About this exercise: For this listing, the lines between the one holding "8. Scalar's reads" and the one holding "remain between them.", inclusive, must be set down exactly.

-- Opening Marker --

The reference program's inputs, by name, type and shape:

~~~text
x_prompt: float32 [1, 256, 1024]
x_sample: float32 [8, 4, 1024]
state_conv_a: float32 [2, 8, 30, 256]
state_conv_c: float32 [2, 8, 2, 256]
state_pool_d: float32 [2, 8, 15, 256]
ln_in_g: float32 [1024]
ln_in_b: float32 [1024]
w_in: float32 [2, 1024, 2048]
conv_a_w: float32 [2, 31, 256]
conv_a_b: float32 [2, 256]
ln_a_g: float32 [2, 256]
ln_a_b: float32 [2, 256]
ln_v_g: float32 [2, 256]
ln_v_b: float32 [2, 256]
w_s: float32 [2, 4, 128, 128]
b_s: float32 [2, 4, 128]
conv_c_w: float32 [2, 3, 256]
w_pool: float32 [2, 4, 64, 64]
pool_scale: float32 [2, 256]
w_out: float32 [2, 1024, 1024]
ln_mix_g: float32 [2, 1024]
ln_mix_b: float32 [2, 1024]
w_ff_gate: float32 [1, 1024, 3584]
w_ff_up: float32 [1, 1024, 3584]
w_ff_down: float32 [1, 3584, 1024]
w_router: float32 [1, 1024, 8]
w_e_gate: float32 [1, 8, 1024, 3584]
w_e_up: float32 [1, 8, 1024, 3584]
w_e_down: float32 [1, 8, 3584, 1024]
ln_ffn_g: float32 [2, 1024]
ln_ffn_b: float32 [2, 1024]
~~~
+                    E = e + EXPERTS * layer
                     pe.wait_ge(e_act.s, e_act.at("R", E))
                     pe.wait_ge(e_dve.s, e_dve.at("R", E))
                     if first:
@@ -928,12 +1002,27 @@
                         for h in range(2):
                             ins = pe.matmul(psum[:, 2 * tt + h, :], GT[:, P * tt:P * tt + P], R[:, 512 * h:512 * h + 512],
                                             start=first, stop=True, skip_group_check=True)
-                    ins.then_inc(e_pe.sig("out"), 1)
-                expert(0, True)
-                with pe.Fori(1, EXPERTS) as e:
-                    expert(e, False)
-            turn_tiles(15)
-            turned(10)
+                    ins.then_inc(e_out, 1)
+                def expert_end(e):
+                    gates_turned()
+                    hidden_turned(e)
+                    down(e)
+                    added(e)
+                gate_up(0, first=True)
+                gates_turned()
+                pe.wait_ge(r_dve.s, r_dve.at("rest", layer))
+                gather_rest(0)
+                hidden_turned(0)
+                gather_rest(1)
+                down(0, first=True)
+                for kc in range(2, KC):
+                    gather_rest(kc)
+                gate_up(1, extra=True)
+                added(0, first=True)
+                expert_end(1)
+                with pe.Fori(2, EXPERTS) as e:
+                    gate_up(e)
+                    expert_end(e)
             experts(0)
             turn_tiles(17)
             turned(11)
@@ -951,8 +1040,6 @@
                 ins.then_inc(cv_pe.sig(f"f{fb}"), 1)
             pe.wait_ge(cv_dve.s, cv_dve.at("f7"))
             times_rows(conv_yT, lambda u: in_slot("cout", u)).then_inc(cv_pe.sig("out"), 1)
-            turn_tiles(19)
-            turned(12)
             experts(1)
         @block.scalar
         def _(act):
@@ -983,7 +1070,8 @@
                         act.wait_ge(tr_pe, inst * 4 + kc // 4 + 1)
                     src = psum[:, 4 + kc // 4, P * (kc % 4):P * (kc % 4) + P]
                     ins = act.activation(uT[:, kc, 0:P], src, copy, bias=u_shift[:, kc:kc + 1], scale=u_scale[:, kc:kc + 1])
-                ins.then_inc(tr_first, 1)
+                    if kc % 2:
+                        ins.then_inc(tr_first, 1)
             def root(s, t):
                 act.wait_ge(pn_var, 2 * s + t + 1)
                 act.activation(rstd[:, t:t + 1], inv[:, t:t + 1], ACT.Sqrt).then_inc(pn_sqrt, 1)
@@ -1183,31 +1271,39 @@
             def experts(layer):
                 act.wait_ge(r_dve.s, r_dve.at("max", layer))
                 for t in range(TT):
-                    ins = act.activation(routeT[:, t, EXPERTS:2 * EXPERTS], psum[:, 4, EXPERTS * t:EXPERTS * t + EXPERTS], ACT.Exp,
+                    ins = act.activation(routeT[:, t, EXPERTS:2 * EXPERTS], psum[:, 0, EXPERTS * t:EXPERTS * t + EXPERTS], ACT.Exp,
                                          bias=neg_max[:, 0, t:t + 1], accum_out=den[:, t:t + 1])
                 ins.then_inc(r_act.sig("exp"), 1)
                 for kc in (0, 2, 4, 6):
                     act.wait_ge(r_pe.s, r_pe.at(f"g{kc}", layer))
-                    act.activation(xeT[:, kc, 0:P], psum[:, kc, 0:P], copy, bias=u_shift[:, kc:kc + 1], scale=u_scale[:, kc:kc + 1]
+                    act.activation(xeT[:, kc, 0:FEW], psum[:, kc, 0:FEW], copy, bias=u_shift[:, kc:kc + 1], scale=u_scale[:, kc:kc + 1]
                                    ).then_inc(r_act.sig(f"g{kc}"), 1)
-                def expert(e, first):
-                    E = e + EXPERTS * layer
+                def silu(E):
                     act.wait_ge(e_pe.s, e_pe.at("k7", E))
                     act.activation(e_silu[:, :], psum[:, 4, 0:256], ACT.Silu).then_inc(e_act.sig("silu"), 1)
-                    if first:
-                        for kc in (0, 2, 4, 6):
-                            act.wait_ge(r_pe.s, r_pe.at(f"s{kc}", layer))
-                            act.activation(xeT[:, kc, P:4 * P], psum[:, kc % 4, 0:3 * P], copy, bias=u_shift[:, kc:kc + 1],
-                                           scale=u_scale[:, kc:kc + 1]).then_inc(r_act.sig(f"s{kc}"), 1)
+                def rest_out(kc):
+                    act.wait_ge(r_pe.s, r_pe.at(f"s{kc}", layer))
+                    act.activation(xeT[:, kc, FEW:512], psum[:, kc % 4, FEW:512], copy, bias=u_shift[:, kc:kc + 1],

-- Closing Marker --
-- Opening Marker --

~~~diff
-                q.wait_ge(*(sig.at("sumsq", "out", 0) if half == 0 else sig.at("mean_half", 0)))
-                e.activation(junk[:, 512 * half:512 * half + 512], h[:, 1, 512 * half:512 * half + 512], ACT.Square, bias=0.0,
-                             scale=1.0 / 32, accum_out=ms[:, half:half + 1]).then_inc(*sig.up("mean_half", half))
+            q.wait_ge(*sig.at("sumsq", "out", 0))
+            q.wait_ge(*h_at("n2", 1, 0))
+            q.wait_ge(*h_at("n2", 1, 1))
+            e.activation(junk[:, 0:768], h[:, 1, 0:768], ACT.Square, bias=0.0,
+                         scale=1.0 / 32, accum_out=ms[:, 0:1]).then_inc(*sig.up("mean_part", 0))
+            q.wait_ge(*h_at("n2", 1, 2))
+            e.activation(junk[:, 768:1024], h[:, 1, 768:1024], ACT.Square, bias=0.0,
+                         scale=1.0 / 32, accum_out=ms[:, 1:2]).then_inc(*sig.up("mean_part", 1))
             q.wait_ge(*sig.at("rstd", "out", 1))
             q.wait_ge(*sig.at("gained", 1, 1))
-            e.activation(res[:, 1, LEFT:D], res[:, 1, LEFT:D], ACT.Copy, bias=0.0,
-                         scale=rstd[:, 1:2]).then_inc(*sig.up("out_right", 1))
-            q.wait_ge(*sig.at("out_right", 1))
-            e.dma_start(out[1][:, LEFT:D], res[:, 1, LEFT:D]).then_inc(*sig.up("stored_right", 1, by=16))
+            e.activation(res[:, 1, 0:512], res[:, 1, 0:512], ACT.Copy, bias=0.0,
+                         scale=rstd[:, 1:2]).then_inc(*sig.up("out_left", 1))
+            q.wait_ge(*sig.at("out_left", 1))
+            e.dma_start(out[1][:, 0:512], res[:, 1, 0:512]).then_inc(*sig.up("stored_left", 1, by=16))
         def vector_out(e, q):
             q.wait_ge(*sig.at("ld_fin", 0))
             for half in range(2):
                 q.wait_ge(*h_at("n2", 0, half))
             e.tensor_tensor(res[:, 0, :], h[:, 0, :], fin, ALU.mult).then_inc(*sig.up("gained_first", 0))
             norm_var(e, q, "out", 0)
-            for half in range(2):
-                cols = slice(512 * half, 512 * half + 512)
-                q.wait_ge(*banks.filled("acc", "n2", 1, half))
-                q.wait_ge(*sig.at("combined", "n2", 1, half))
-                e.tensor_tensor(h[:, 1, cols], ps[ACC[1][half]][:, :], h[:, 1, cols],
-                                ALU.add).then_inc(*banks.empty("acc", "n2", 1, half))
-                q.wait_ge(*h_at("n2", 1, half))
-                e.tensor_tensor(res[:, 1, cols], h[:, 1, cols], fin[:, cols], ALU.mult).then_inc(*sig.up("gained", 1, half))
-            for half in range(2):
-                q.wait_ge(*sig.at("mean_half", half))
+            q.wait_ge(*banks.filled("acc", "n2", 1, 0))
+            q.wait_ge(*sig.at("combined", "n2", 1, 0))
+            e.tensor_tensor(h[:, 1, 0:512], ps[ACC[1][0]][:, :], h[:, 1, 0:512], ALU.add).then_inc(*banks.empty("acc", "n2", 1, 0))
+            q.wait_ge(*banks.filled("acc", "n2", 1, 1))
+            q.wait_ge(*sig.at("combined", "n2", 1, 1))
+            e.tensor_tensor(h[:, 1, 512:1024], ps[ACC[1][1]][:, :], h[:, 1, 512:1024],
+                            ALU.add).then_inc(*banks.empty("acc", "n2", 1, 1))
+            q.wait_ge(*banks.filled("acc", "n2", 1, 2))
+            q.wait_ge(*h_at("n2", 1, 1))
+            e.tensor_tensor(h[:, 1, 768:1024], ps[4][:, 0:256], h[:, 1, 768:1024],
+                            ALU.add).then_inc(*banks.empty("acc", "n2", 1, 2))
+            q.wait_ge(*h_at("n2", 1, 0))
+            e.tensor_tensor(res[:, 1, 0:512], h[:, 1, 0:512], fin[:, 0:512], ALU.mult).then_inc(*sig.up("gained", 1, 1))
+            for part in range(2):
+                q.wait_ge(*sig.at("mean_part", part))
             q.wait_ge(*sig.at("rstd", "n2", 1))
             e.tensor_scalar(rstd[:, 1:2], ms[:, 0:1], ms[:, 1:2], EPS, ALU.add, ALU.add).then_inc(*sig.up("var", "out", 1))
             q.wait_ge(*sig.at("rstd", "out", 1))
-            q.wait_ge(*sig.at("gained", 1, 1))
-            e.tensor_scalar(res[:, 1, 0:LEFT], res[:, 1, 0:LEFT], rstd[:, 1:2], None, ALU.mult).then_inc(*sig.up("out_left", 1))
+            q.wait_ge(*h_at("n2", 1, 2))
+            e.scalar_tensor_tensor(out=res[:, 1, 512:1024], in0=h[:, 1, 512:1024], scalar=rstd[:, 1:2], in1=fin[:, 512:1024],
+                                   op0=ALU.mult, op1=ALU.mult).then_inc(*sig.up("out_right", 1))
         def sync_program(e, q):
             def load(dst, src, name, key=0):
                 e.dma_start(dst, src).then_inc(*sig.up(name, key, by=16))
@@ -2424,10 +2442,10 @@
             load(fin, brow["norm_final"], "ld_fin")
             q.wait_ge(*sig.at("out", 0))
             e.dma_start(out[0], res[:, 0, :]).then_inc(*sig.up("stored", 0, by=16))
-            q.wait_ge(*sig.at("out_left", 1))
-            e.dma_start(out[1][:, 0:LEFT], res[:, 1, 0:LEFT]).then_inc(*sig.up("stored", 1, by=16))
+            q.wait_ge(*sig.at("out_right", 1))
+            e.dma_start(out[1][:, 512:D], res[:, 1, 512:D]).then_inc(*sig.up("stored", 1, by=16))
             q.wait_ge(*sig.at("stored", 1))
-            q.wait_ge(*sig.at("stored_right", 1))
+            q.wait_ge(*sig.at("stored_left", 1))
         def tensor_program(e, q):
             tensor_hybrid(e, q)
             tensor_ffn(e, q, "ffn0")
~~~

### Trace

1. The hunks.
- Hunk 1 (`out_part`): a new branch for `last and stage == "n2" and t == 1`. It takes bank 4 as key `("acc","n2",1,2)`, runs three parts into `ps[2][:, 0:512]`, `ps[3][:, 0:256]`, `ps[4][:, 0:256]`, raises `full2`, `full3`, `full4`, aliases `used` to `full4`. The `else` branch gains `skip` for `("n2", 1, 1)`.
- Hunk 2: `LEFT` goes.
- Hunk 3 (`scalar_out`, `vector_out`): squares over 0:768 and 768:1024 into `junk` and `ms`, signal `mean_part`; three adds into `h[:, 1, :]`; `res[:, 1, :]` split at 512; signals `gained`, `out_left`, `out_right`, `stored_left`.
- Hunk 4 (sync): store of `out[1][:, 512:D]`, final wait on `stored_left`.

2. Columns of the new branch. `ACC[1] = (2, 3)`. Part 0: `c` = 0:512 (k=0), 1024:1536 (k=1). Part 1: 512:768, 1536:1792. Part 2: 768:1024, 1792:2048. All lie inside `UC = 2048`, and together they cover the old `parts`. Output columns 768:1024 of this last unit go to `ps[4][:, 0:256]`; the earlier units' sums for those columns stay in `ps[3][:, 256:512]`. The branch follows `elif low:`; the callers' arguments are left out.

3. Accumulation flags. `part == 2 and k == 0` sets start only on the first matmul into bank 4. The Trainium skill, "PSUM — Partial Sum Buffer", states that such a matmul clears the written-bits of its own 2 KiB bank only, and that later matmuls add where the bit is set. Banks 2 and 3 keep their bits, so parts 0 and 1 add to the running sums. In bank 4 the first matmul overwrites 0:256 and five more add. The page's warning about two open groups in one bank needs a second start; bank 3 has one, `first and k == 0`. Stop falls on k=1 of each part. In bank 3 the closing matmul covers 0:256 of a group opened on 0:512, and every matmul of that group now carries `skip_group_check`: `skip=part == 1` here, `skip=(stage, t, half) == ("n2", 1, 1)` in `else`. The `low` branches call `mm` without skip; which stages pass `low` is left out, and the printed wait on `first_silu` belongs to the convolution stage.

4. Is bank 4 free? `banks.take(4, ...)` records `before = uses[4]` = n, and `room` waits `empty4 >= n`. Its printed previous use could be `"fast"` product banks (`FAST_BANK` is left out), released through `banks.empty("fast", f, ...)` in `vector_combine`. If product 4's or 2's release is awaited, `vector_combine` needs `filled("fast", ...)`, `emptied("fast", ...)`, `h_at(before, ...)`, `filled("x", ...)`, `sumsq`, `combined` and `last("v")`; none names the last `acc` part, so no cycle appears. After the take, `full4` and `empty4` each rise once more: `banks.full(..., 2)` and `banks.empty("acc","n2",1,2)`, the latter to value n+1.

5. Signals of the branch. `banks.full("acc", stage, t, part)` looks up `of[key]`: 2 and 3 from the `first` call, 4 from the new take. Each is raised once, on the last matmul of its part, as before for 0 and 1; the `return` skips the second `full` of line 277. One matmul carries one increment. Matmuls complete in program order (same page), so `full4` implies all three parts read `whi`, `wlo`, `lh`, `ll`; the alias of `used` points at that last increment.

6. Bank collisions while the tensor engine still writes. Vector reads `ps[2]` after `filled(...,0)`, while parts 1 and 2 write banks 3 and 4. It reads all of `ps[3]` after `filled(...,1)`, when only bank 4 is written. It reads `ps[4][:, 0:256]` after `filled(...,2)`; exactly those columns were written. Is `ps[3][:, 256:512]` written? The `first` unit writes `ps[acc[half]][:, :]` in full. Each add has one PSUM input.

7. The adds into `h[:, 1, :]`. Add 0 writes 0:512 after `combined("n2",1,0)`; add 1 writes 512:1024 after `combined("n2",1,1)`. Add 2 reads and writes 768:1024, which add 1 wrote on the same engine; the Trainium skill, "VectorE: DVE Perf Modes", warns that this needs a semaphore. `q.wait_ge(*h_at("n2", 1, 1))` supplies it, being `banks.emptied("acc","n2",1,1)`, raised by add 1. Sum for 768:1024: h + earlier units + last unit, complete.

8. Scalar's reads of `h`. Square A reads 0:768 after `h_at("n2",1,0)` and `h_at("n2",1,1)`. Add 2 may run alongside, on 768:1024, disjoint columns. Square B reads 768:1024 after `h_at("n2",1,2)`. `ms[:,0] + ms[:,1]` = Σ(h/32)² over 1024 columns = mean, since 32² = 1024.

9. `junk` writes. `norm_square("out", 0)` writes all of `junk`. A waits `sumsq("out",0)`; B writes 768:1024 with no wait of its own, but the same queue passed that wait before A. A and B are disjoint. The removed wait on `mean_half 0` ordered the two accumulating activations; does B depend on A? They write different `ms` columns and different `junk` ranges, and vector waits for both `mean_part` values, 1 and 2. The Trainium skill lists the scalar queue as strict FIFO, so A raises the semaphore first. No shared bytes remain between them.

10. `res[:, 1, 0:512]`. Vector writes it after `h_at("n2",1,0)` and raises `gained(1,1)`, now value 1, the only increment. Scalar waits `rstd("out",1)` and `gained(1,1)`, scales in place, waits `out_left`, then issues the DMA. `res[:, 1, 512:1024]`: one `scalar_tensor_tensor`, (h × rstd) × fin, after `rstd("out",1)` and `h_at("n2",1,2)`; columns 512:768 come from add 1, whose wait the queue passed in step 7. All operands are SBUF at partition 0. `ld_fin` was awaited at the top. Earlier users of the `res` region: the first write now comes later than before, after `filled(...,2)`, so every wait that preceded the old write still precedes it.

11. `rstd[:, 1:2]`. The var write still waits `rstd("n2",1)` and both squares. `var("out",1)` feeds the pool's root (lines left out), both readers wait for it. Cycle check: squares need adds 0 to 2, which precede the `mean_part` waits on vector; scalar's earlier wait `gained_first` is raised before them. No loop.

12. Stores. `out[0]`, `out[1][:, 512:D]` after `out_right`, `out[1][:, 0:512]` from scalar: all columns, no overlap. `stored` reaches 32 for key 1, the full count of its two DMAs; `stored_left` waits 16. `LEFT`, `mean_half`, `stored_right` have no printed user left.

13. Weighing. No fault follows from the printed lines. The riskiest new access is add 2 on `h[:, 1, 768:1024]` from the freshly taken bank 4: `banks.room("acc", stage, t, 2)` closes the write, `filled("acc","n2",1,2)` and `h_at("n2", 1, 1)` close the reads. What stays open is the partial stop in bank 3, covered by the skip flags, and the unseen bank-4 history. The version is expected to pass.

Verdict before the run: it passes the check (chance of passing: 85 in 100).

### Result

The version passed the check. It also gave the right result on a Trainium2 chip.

-- Closing Marker --

Response below:
8. Scalar's reads of `h`. Square A reads 0:768 after `h_at("n2",1,0)` and `h_at("n2",1,1)`. Add 2 may run alongside, on 768:1024, disjoint columns. Square B reads 768:1024 after `h_at("n2",1,2)`. `ms[:,0] + ms[:,1]` = Σ(h/32)² over 1024 columns = mean, since 32² = 1024.

9. `junk` writes. `norm_square("out", 0)` writes all of `junk`. A waits `sumsq("out",0)`; B writes 768:1024 with no wait of its own, but the same queue passed that wait before A. A and B are disjoint. The removed wait on `mean_half 0` ordered the two accumulating activations; does B depend on A? They write different `ms` columns and different `junk` ranges, and vector waits for both `mean_part` values, 1 and 2. The Trainium skill lists the scalar queue as strict FIFO, so A raises the semaphore first. No shared bytes remain between them.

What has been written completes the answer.